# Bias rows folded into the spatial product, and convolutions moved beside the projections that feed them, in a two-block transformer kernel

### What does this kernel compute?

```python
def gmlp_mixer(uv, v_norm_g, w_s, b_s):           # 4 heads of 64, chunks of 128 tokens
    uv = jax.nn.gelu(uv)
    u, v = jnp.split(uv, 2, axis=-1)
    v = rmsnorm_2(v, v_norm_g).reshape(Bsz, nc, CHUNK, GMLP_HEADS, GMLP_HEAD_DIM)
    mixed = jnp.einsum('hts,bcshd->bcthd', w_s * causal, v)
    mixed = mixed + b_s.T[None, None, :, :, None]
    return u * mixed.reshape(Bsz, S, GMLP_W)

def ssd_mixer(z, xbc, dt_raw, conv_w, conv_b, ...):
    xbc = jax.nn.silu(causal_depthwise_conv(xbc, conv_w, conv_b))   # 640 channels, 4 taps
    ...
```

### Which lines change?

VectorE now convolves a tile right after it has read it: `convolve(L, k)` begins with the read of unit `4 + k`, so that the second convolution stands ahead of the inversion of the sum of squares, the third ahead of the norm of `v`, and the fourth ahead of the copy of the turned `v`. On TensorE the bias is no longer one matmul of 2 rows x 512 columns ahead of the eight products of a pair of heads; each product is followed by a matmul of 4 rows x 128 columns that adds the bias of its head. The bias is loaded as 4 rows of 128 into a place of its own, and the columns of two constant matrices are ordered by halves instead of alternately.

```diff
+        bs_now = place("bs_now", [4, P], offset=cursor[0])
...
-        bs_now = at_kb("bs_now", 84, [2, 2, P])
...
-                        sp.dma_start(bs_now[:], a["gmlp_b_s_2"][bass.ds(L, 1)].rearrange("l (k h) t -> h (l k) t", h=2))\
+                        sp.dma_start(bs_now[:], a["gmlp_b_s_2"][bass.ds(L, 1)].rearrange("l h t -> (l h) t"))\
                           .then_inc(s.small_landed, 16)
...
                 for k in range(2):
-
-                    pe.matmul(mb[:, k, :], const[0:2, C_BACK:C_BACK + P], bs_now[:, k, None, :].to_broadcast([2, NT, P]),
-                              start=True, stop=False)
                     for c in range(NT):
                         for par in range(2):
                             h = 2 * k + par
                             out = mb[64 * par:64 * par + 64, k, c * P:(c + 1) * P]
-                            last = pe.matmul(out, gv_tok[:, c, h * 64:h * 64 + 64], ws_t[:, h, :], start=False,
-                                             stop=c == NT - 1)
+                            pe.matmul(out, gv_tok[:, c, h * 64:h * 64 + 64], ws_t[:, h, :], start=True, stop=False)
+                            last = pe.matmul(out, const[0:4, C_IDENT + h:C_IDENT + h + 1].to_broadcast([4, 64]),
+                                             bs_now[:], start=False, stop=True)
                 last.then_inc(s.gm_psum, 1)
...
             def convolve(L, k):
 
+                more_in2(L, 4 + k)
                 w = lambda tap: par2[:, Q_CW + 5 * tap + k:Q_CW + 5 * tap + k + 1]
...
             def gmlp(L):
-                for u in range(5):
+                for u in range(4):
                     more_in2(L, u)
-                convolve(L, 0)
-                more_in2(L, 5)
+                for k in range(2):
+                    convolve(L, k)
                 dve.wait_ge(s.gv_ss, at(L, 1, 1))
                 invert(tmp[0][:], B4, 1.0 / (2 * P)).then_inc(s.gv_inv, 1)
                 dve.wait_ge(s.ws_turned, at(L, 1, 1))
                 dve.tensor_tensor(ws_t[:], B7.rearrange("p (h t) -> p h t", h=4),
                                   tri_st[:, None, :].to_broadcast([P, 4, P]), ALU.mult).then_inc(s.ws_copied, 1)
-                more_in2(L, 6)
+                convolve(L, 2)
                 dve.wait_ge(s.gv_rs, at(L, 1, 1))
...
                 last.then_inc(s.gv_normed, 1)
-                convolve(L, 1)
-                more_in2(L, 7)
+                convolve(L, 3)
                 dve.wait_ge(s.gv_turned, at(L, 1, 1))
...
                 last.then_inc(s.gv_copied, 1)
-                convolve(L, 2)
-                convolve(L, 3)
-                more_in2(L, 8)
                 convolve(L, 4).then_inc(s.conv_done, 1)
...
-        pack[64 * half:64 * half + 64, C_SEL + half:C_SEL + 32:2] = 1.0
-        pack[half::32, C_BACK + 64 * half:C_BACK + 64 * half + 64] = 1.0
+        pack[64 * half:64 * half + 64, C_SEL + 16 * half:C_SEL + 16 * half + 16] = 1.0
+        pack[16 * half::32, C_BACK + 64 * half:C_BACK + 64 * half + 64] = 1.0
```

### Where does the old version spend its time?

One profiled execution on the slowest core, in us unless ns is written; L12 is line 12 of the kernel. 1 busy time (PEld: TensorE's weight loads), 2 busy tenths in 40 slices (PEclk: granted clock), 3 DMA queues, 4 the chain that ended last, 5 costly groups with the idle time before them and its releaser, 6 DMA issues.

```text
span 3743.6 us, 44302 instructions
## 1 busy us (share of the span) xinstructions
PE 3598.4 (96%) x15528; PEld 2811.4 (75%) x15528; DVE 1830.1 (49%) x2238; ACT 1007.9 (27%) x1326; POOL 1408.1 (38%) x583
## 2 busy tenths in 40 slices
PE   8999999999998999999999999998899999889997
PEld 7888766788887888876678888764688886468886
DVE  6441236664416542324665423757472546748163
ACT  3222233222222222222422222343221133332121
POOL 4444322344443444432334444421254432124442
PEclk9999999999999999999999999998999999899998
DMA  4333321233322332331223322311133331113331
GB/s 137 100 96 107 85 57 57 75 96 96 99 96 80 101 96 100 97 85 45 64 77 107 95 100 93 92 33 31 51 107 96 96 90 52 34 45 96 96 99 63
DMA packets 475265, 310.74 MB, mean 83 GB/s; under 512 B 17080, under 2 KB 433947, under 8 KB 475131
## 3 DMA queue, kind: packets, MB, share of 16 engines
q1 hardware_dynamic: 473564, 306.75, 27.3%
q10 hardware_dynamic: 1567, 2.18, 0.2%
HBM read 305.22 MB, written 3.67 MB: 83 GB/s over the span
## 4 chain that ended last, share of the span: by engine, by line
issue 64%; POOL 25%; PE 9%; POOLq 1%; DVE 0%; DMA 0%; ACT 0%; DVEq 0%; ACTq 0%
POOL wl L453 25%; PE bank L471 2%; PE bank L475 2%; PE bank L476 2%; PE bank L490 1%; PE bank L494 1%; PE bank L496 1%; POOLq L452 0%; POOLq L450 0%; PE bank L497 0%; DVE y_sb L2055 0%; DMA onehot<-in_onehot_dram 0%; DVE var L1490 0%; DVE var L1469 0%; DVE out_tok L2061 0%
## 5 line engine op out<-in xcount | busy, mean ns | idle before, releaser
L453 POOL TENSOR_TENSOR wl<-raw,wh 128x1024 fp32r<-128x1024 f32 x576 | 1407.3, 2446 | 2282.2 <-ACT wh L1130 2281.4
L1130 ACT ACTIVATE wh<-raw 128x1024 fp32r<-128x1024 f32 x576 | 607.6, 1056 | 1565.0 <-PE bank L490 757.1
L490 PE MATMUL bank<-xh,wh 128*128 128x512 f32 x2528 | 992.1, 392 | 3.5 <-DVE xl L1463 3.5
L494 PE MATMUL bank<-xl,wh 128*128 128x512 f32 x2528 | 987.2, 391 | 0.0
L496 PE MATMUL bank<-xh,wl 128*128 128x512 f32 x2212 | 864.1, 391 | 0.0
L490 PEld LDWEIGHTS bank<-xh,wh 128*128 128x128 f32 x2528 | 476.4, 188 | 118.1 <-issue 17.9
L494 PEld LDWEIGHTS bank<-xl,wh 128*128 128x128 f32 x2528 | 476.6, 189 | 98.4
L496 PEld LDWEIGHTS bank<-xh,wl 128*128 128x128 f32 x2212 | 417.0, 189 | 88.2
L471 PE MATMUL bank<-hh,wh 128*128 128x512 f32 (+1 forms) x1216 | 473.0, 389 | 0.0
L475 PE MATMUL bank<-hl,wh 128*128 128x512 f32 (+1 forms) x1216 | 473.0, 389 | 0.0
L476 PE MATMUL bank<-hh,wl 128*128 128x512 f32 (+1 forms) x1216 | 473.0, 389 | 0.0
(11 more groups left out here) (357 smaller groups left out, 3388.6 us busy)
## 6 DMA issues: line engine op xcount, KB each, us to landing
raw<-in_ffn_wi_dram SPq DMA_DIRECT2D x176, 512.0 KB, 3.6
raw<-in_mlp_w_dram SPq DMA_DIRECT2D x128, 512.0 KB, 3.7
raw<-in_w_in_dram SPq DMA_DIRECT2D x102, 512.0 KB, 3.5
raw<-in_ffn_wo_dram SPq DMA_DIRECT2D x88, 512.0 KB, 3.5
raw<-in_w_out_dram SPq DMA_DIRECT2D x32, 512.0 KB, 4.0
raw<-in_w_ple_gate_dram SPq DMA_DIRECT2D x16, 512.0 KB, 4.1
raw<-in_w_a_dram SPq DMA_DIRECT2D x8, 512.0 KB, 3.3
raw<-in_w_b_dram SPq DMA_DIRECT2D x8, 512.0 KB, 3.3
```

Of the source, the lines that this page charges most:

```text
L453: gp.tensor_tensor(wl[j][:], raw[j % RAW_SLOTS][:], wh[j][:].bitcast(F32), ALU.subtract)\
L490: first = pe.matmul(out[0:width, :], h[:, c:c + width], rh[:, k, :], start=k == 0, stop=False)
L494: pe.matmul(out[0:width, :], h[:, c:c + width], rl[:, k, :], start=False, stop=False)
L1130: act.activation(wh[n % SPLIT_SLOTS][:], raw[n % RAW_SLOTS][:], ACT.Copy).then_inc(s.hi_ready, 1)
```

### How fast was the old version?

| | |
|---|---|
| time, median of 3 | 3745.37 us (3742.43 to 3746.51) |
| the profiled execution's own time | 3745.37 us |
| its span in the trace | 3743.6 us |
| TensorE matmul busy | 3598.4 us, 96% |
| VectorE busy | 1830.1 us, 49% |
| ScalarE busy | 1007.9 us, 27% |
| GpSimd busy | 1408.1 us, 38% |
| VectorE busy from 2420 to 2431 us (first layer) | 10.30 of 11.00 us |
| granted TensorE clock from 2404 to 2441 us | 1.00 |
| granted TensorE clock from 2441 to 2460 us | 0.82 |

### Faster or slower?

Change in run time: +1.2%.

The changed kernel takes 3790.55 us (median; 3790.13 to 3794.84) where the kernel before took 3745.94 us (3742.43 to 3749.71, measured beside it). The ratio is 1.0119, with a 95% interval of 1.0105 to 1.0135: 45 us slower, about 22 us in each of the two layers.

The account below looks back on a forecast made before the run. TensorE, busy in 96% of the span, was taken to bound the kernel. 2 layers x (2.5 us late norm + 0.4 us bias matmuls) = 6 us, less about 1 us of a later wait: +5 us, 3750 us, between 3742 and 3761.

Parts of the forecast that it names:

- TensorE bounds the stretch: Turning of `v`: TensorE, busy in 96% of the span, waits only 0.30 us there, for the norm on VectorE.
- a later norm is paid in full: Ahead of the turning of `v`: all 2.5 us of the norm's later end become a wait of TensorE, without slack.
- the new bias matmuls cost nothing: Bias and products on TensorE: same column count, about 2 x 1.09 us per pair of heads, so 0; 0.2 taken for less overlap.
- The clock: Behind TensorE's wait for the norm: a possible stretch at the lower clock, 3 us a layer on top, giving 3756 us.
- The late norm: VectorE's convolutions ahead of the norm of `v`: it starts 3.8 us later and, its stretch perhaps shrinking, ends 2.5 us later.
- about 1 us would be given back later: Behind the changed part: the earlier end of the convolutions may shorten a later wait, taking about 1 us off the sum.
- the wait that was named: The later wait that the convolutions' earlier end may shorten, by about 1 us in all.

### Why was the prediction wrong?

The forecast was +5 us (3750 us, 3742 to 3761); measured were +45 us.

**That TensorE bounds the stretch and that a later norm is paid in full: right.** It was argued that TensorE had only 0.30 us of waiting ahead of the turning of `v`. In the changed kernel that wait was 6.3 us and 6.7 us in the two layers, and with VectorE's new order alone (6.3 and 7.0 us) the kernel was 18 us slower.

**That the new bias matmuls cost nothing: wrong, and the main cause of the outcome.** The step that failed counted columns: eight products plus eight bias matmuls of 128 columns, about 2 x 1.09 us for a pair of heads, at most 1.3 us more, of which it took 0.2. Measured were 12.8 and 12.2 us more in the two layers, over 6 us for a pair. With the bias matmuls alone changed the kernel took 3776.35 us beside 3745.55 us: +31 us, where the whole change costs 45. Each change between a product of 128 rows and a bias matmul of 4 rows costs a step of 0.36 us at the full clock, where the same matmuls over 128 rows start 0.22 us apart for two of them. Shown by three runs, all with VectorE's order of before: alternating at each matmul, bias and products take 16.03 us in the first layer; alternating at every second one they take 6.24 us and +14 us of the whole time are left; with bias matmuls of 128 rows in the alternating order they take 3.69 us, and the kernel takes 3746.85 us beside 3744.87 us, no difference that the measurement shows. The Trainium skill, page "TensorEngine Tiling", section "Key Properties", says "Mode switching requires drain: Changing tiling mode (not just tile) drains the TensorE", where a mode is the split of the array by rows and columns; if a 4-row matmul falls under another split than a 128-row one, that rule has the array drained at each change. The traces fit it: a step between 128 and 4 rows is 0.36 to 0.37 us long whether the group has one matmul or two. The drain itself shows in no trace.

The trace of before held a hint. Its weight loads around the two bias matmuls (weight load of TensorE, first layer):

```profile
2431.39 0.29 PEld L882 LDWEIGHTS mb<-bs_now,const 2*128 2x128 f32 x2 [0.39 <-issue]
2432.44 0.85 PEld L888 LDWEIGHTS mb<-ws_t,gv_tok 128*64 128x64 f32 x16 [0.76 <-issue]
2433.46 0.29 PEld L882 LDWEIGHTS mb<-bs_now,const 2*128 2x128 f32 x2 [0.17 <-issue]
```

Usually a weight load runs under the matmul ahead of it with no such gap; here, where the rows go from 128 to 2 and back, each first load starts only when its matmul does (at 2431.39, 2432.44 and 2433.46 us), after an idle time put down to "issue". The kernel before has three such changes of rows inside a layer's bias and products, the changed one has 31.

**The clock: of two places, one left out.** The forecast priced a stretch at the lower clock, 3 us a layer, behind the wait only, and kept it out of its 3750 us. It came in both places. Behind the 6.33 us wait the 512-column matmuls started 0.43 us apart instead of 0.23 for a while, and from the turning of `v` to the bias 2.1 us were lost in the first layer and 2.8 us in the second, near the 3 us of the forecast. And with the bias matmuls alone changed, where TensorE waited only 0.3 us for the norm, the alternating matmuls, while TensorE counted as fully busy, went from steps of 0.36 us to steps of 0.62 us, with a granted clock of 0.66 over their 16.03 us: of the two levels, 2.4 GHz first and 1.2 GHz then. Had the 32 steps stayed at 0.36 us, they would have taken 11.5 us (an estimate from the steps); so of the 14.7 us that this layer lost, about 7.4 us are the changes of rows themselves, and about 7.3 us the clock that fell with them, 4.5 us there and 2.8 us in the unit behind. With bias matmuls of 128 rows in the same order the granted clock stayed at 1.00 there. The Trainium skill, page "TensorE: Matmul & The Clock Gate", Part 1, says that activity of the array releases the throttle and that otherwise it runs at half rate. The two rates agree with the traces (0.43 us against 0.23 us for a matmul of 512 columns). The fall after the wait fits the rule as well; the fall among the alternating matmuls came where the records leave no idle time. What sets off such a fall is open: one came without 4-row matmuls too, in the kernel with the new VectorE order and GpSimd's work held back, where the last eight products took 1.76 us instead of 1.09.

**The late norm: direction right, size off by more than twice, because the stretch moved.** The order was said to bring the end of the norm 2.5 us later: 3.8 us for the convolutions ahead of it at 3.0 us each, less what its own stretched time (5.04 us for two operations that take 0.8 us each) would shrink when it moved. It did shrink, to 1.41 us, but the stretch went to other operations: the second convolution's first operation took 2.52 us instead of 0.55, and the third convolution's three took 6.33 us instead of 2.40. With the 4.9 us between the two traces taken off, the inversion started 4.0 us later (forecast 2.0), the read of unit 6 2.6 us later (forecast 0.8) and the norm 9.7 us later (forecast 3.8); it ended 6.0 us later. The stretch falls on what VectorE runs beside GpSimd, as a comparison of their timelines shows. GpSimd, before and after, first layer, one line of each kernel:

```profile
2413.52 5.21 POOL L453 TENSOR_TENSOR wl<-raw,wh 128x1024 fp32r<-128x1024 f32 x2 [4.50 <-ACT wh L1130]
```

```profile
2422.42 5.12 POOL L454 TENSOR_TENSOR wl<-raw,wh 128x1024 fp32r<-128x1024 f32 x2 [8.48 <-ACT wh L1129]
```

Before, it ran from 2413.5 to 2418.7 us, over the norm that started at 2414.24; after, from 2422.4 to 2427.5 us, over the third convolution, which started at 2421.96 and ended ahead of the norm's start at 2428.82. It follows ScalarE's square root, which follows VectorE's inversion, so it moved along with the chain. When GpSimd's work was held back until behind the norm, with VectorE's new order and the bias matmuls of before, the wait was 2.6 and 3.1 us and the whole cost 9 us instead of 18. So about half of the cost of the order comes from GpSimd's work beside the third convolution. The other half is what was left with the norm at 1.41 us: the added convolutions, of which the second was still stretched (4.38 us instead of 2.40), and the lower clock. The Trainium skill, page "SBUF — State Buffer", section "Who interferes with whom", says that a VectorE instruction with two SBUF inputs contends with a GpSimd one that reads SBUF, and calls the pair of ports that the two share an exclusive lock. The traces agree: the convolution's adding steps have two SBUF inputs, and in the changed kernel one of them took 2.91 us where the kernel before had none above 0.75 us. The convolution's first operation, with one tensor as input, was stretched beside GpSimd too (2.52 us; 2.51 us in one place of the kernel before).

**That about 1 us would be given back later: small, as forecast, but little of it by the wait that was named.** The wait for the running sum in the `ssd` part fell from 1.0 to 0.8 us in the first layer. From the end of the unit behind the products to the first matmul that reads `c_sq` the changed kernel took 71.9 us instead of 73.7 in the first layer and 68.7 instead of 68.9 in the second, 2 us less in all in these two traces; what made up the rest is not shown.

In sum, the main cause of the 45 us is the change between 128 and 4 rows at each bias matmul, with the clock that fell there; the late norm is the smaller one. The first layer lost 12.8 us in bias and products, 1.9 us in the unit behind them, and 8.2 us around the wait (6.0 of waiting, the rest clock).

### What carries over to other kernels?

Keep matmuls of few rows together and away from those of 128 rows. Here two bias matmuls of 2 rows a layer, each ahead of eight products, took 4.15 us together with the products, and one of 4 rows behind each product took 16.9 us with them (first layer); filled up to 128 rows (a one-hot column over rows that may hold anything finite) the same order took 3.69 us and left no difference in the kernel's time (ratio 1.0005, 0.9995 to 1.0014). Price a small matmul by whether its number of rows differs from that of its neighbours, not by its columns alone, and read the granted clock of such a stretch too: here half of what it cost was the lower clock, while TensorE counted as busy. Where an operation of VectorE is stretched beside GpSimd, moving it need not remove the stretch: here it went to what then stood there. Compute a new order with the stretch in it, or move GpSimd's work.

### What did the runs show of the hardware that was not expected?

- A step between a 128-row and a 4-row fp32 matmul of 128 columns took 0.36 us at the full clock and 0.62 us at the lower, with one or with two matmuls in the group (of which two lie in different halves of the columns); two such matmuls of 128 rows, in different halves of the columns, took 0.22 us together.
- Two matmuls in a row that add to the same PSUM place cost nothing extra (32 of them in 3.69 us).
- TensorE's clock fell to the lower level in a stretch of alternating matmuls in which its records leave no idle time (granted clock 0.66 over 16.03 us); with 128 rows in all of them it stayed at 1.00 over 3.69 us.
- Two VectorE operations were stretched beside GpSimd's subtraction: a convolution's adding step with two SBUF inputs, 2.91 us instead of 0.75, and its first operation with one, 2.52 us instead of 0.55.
----
§ What the exercise asks
Scan the records above and show every line in which the word "width" occurs.

§ Exercise output
L490: first = pe.matmul(out[0:width, :], h[:, c:c + width], rh[:, k, :], start=k == 0, stop=False)
L494: pe.matmul(out[0:width, :], h[:, c:c + width], rl[:, k, :], start=False, stop=False)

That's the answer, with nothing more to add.